Show each line of the data below in which "moving" occurs.

***** SUPPLIED DATA

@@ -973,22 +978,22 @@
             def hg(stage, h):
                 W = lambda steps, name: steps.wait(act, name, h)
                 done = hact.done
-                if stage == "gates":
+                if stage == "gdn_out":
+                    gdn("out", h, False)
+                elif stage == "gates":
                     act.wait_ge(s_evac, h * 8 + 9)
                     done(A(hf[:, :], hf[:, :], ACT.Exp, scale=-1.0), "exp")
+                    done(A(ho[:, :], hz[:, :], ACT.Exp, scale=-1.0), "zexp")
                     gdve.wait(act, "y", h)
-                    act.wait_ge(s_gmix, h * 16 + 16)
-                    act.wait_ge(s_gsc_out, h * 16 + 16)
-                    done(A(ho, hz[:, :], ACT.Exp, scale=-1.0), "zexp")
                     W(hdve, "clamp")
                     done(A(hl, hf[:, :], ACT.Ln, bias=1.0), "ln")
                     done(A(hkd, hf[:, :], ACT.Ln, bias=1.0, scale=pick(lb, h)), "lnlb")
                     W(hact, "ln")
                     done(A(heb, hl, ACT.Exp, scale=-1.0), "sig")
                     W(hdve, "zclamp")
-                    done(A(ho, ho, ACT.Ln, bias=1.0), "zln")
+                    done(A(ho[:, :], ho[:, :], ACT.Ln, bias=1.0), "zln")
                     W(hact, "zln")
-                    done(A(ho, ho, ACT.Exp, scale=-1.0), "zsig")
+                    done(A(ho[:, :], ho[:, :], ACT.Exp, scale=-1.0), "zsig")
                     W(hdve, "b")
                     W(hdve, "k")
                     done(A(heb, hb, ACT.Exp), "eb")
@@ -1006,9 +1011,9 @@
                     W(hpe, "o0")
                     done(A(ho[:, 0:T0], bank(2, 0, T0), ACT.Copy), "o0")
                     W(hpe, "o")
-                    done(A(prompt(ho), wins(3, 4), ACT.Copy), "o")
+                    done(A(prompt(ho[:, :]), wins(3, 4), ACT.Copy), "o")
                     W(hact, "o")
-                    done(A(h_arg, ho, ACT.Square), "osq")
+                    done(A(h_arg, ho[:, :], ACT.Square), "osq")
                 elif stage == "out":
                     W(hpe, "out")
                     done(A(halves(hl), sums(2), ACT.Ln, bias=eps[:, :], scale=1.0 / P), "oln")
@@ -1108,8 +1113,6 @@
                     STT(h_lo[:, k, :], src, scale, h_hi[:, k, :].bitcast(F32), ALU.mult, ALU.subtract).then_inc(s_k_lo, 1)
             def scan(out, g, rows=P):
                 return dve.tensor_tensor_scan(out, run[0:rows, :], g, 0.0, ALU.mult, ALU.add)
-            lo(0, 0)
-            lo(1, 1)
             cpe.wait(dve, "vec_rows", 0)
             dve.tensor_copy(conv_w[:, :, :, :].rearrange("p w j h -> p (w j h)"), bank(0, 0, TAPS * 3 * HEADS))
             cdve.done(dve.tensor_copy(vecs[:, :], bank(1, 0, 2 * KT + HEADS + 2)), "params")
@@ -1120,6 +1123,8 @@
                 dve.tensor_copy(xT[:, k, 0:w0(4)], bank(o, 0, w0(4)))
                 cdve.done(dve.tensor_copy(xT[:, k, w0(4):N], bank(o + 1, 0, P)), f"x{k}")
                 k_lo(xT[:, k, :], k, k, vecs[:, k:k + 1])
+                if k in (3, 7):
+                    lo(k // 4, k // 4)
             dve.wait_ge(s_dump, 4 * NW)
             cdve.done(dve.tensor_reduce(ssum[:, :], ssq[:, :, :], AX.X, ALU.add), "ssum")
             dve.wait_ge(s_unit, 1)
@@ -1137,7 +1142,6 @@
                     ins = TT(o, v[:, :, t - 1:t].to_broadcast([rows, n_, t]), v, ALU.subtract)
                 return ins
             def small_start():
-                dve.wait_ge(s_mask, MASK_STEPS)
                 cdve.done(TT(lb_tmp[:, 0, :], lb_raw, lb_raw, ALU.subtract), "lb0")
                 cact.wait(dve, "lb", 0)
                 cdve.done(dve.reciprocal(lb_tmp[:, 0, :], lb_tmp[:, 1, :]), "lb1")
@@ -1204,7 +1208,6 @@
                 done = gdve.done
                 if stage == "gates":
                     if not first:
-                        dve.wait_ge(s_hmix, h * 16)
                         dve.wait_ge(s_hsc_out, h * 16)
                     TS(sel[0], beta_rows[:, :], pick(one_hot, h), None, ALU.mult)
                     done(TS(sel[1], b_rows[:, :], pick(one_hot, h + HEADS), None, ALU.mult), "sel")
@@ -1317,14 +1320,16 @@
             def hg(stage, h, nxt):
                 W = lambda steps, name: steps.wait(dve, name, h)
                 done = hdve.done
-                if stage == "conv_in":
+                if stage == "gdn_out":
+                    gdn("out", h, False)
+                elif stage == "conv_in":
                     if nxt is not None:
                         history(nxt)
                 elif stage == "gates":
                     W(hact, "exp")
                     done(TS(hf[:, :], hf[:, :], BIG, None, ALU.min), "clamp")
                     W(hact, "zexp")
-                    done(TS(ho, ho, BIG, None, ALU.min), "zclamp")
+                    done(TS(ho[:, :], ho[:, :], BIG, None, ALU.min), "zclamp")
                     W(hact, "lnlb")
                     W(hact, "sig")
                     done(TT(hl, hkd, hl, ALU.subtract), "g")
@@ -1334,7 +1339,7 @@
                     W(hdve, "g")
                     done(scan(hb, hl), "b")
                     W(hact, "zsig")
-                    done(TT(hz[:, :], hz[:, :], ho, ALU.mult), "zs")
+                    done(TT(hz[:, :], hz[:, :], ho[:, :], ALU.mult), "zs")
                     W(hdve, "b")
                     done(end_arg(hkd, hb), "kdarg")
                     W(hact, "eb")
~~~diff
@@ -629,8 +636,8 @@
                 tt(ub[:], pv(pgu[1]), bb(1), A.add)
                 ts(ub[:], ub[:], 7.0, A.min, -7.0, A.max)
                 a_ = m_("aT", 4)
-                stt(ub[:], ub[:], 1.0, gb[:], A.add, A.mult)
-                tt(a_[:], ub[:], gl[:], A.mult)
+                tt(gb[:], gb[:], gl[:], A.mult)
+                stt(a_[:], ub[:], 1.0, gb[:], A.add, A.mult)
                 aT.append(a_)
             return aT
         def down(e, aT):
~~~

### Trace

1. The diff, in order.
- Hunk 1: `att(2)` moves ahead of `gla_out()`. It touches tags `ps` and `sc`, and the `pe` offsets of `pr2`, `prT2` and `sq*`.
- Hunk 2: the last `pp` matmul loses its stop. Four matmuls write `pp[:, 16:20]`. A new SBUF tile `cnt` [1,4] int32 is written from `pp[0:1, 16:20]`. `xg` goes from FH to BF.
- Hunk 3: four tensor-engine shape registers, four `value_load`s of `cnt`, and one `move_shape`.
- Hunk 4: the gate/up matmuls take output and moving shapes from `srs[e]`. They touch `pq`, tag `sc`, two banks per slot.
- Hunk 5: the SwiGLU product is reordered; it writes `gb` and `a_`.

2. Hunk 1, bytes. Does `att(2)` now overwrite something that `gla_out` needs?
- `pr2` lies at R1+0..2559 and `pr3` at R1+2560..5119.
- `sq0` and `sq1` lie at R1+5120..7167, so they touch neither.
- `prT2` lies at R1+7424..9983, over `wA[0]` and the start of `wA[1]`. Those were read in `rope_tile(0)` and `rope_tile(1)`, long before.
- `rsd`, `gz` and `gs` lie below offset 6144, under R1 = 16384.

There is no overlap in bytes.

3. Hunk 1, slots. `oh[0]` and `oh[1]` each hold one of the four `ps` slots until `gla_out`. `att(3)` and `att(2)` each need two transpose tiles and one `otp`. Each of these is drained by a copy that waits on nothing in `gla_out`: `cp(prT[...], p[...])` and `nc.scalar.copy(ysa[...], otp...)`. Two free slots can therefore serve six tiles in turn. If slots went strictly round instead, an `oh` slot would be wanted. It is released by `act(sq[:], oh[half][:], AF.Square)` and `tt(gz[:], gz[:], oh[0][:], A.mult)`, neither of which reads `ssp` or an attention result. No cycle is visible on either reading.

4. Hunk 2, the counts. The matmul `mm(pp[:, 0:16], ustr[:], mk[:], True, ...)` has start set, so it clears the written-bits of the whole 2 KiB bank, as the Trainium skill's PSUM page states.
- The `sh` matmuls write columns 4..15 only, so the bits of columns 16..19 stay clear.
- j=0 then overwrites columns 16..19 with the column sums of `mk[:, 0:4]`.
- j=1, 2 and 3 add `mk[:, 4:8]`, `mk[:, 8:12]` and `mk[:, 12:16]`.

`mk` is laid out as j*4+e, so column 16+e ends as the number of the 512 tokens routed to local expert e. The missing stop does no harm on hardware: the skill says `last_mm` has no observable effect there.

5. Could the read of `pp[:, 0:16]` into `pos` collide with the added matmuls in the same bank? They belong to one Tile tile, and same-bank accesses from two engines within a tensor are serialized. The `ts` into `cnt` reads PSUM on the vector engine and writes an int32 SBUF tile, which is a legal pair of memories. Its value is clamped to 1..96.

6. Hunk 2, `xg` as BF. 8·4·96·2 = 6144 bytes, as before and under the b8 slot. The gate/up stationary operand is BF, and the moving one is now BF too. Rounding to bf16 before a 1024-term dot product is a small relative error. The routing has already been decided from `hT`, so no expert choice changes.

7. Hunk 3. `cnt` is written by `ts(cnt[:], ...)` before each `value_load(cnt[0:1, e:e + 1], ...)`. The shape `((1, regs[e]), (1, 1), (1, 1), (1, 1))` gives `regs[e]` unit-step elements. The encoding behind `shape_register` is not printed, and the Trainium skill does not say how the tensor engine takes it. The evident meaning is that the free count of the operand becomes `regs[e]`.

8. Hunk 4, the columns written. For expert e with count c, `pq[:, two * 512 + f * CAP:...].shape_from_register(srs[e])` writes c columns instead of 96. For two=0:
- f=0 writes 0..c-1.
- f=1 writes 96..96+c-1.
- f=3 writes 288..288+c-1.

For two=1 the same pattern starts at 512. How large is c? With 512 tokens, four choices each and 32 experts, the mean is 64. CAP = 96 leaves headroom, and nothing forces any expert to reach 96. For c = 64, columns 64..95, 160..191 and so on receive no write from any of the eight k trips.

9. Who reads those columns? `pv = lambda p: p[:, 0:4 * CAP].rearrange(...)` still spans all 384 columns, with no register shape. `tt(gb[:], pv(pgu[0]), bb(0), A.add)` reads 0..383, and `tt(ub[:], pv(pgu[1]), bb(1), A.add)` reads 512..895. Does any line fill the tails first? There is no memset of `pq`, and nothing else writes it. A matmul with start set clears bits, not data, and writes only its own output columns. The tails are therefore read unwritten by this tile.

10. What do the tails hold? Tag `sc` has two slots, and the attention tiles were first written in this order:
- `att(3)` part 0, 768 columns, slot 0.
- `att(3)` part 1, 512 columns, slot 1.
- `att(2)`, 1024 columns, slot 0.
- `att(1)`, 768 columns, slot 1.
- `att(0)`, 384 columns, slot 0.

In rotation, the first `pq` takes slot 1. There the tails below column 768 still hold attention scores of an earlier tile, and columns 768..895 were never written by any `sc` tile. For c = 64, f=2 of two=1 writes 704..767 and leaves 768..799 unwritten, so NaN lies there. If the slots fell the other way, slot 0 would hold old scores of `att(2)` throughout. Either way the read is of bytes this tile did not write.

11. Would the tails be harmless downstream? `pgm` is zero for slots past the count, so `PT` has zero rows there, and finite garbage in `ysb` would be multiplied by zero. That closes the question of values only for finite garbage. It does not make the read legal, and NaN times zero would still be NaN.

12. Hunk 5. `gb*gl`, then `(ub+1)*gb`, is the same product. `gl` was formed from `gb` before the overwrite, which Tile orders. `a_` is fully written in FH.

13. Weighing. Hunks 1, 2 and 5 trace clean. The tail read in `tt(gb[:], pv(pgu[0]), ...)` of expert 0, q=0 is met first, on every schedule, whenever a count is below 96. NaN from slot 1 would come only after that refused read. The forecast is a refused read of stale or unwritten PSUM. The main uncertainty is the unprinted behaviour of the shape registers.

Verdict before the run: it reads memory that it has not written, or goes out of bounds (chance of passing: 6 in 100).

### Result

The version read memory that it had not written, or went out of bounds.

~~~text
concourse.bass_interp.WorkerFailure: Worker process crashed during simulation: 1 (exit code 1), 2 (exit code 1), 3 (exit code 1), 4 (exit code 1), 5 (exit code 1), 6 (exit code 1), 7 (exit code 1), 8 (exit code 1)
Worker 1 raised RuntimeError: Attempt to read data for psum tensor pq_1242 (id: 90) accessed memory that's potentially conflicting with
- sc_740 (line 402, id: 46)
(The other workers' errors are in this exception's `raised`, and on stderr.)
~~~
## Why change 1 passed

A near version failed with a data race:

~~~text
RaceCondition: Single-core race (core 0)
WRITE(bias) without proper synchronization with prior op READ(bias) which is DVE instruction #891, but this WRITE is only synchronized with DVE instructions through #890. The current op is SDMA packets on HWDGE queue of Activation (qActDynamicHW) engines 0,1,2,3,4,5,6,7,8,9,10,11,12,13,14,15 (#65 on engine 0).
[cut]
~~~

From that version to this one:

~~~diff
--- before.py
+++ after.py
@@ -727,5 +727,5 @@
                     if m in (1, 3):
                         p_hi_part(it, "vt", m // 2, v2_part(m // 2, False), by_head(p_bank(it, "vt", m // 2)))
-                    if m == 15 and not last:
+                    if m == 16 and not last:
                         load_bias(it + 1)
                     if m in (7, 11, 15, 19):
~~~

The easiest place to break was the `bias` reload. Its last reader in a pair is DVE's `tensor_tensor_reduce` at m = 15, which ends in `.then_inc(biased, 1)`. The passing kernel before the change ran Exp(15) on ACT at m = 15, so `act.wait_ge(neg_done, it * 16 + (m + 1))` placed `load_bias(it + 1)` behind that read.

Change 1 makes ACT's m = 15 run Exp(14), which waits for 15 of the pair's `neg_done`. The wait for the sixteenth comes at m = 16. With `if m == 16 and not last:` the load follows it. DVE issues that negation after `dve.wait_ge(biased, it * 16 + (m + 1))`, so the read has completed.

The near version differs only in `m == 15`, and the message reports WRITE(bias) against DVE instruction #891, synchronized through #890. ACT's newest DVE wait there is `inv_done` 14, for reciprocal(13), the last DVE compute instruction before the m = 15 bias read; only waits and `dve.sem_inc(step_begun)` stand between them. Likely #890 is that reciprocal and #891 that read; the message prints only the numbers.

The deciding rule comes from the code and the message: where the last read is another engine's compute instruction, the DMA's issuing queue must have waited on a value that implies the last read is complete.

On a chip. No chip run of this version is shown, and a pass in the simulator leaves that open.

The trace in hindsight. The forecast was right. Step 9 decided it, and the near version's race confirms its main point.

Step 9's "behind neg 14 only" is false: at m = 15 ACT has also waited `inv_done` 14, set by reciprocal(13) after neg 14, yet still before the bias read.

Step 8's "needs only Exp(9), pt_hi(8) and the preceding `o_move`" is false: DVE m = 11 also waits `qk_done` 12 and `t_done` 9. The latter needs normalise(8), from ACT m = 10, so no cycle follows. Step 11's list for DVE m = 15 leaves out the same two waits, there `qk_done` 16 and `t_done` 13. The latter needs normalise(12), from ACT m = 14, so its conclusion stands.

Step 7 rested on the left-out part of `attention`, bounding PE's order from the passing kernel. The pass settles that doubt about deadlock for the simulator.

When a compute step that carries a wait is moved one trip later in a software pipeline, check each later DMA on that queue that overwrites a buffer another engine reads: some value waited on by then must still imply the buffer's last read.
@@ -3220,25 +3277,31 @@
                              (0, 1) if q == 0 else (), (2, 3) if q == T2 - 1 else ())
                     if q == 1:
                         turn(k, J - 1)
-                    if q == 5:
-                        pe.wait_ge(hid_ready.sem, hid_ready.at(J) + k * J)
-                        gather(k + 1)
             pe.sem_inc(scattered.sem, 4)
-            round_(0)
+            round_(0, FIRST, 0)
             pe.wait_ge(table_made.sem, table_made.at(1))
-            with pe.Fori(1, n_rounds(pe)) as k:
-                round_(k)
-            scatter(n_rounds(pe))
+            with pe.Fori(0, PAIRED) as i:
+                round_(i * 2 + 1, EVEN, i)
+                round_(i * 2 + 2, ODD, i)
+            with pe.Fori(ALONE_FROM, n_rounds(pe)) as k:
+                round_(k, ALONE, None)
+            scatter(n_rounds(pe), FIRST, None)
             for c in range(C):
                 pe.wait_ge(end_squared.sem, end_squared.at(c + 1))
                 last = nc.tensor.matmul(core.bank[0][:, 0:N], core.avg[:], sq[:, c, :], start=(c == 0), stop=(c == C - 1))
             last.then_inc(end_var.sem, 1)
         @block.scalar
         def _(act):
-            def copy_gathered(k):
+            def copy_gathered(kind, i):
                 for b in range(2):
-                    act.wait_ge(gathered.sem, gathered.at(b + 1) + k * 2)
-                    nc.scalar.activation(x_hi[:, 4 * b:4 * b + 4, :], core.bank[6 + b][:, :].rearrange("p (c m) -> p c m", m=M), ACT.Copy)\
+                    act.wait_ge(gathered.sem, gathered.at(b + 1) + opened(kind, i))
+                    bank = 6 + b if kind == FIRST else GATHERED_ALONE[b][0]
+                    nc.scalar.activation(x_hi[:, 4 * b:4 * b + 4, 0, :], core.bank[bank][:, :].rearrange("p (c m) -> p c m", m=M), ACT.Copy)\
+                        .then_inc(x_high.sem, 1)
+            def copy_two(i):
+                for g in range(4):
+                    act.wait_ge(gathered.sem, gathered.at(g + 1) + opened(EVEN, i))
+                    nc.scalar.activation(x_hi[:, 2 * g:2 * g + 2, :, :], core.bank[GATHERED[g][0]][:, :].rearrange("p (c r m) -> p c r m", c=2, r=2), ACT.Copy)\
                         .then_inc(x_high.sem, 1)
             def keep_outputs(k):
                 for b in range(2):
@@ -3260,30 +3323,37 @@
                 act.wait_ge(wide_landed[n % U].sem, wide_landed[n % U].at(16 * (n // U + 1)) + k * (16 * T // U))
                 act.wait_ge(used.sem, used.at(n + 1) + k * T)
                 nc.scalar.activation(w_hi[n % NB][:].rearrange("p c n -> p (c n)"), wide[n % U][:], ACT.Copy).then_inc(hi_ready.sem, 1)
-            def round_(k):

**********

**EXPECTED ANSWER:**
- Hunk 4: the gate/up matmuls take output and moving shapes from `srs[e]`. They touch `pq`, tag `sc`, two banks per slot.
6. Hunk 2, `xg` as BF. 8·4·96·2 = 6144 bytes, as before and under the b8 slot. The gate/up stationary operand is BF, and the moving one is now BF too. Rounding to bf16 before a 1024-term dot product is a small relative error. The routing has already been decided from `hT`, so no expert choice changes.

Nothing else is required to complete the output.